→ AIM OF THE EXERCISE:
The lines from the start of the listing through the line containing "now stop at" should be printed exactly, and no other lines should be printed.
##### DATA TO USE
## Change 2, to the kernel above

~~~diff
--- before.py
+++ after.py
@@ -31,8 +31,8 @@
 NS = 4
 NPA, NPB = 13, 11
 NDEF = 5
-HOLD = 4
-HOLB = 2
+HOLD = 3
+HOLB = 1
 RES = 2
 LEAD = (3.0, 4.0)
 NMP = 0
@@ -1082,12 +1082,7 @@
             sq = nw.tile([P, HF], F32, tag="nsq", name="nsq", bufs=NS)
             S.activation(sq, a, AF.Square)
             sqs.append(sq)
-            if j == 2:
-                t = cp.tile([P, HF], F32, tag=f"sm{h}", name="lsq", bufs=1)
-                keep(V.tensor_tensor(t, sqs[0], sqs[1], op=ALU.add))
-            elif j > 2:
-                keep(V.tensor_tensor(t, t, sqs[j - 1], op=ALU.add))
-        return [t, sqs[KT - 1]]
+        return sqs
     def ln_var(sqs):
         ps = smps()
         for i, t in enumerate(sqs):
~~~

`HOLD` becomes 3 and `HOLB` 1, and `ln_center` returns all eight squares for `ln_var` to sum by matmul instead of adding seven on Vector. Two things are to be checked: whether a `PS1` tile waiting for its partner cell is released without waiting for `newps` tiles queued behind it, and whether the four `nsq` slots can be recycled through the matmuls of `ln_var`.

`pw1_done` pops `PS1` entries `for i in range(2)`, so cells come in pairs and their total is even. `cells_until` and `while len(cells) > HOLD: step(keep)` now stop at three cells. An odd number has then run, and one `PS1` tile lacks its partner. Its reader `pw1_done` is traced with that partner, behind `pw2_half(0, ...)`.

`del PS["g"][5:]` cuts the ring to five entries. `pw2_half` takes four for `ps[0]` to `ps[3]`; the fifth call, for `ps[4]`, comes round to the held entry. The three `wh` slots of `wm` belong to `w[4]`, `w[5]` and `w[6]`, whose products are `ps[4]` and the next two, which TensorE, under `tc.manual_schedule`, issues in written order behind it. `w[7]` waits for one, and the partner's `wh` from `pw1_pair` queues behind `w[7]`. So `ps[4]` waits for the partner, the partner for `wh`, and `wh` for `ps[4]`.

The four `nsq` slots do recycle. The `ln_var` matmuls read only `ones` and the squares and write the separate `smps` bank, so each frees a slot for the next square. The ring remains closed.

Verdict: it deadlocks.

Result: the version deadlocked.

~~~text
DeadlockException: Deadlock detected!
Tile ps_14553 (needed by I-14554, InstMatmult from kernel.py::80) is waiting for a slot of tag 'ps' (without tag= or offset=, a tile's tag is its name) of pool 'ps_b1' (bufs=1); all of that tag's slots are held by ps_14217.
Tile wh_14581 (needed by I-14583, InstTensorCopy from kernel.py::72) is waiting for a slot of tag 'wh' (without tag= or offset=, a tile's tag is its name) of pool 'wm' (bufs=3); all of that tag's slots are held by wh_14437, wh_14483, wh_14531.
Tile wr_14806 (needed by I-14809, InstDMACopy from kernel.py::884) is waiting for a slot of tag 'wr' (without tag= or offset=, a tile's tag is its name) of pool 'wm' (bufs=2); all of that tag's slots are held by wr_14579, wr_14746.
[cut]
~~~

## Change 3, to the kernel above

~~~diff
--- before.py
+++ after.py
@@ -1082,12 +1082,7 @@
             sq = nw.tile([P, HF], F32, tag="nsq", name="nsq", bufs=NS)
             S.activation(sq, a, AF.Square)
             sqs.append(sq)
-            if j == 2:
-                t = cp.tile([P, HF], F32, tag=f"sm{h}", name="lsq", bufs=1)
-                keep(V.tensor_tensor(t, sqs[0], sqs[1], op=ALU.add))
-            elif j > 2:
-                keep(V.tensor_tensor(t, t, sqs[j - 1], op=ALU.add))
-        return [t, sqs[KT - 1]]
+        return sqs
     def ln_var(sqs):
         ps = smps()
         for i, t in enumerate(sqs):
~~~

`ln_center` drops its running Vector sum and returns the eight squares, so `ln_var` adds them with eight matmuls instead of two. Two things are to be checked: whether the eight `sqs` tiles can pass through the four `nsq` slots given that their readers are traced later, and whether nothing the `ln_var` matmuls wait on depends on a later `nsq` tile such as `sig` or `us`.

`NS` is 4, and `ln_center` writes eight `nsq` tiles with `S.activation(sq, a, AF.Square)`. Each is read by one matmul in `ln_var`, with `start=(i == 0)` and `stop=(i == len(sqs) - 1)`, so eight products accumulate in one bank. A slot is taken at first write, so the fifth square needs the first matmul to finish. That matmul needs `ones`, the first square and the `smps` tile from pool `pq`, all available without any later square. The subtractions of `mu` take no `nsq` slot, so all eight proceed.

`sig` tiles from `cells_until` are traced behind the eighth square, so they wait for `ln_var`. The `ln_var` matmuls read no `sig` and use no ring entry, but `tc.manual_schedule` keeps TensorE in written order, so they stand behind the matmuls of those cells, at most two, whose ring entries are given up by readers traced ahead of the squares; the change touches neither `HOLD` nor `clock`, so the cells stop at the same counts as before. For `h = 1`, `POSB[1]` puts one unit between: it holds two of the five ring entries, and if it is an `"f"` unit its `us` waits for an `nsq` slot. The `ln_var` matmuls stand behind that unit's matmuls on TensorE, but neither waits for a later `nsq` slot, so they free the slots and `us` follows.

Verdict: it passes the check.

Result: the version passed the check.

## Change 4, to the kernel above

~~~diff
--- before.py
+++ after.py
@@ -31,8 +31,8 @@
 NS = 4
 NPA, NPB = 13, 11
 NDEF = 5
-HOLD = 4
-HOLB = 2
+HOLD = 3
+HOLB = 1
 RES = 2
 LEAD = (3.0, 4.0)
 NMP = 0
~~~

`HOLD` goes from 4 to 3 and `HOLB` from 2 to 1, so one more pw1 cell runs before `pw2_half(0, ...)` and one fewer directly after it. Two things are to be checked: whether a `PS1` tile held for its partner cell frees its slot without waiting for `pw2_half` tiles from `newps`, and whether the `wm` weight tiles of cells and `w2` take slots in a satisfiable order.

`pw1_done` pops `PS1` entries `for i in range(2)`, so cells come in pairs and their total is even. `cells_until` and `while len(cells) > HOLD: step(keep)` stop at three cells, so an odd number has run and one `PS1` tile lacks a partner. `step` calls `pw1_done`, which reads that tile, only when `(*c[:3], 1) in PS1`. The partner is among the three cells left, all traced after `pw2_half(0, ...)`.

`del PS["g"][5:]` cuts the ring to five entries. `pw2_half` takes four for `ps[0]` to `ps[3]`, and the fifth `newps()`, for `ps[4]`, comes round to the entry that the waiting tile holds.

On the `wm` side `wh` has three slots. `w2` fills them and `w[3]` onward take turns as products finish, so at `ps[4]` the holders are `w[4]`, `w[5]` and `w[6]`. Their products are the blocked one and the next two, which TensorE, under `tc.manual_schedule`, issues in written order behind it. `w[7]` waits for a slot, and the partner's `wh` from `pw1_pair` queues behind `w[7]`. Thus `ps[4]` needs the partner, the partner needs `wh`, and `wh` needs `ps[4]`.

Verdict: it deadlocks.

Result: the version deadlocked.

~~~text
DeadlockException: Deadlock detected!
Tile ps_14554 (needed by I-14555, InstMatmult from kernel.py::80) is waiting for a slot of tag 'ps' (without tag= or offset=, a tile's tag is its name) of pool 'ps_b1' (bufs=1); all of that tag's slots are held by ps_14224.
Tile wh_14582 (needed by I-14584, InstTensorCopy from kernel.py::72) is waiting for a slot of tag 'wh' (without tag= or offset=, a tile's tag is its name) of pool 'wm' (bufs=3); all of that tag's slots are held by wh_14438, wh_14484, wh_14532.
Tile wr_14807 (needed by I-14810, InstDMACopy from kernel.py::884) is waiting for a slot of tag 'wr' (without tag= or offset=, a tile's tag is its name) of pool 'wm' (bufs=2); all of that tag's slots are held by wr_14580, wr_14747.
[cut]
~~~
##########
→ FINISHED EXERCISE:
## Change 2, to the kernel above

~~~diff
--- before.py
+++ after.py
@@ -31,8 +31,8 @@
 NS = 4
 NPA, NPB = 13, 11
 NDEF = 5
-HOLD = 4
-HOLB = 2
+HOLD = 3
+HOLB = 1
 RES = 2
 LEAD = (3.0, 4.0)
 NMP = 0
@@ -1082,12 +1082,7 @@
             sq = nw.tile([P, HF], F32, tag="nsq", name="nsq", bufs=NS)
             S.activation(sq, a, AF.Square)
             sqs.append(sq)
-            if j == 2:
-                t = cp.tile([P, HF], F32, tag=f"sm{h}", name="lsq", bufs=1)
-                keep(V.tensor_tensor(t, sqs[0], sqs[1], op=ALU.add))
-            elif j > 2:
-                keep(V.tensor_tensor(t, t, sqs[j - 1], op=ALU.add))
-        return [t, sqs[KT - 1]]
+        return sqs
     def ln_var(sqs):
         ps = smps()
         for i, t in enumerate(sqs):
~~~

`HOLD` becomes 3 and `HOLB` 1, and `ln_center` returns all eight squares for `ln_var` to sum by matmul instead of adding seven on Vector. Two things are to be checked: whether a `PS1` tile waiting for its partner cell is released without waiting for `newps` tiles queued behind it, and whether the four `nsq` slots can be recycled through the matmuls of `ln_var`.

`pw1_done` pops `PS1` entries `for i in range(2)`, so cells come in pairs and their total is even. `cells_until` and `while len(cells) > HOLD: step(keep)` now stop at three cells. An odd number has then run, and one `PS1` tile lacks its partner. Its reader `pw1_done` is traced with that partner, behind `pw2_half(0, ...)`.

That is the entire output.